**Task instructions**
Go through the entries, filter for the word "deadlocked", and copy every line that has it.

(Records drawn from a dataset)
______
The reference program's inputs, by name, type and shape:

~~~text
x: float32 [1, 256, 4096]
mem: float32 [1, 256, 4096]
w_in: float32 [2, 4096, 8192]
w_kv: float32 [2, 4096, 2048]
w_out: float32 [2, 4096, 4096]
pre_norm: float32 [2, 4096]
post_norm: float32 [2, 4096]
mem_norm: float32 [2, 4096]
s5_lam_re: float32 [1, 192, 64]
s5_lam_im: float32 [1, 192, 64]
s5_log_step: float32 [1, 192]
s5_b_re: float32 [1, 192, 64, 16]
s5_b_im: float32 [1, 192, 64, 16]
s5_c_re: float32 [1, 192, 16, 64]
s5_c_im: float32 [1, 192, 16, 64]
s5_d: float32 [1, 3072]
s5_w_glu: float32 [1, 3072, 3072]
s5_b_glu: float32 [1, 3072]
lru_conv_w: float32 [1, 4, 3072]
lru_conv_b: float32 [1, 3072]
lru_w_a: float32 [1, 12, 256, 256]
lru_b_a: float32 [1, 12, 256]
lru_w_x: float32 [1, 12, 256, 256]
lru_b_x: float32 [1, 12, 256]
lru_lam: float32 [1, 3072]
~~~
______
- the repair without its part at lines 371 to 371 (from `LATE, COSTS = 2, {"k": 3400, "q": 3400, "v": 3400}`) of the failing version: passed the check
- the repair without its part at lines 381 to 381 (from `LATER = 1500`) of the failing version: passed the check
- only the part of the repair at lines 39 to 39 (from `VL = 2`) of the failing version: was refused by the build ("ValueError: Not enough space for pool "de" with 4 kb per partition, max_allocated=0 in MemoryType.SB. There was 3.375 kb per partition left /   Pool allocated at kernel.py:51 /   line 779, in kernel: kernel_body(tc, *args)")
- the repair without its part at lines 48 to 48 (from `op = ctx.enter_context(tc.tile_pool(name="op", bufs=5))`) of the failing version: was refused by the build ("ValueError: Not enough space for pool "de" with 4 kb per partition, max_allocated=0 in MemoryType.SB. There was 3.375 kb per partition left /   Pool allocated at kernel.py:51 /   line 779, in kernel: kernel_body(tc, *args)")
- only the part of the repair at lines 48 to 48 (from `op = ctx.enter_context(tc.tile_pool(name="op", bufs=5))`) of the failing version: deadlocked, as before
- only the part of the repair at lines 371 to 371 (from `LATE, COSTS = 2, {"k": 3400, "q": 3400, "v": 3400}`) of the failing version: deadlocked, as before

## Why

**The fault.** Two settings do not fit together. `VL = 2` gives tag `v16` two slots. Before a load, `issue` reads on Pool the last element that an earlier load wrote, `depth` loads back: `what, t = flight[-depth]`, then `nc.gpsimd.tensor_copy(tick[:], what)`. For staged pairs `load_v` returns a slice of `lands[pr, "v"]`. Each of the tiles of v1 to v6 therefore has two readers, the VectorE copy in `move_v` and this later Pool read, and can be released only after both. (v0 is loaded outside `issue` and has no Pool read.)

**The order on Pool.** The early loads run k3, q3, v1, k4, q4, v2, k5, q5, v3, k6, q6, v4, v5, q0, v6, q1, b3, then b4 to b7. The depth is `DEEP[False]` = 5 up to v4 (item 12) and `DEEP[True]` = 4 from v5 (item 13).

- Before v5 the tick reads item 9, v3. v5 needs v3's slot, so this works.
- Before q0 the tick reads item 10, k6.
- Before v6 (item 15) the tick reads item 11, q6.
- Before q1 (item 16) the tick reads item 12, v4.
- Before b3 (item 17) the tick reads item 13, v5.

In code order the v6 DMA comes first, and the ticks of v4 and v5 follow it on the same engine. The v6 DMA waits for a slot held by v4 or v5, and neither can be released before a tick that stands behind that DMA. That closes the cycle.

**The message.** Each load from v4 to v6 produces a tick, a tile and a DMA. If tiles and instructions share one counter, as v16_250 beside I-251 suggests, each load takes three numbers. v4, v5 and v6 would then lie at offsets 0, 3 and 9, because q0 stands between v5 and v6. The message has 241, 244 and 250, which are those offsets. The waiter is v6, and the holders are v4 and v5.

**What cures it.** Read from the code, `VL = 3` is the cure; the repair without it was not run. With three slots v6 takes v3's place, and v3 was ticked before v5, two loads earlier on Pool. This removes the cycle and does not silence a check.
______
**Answer for the task**
- only the part of the repair at lines 48 to 48 (from `op = ctx.enter_context(tc.tile_pool(name="op", bufs=5))`) of the failing version: deadlocked, as before
- only the part of the repair at lines 371 to 371 (from `LATE, COSTS = 2, {"k": 3400, "q": 3400, "v": 3400}`) of the failing version: deadlocked, as before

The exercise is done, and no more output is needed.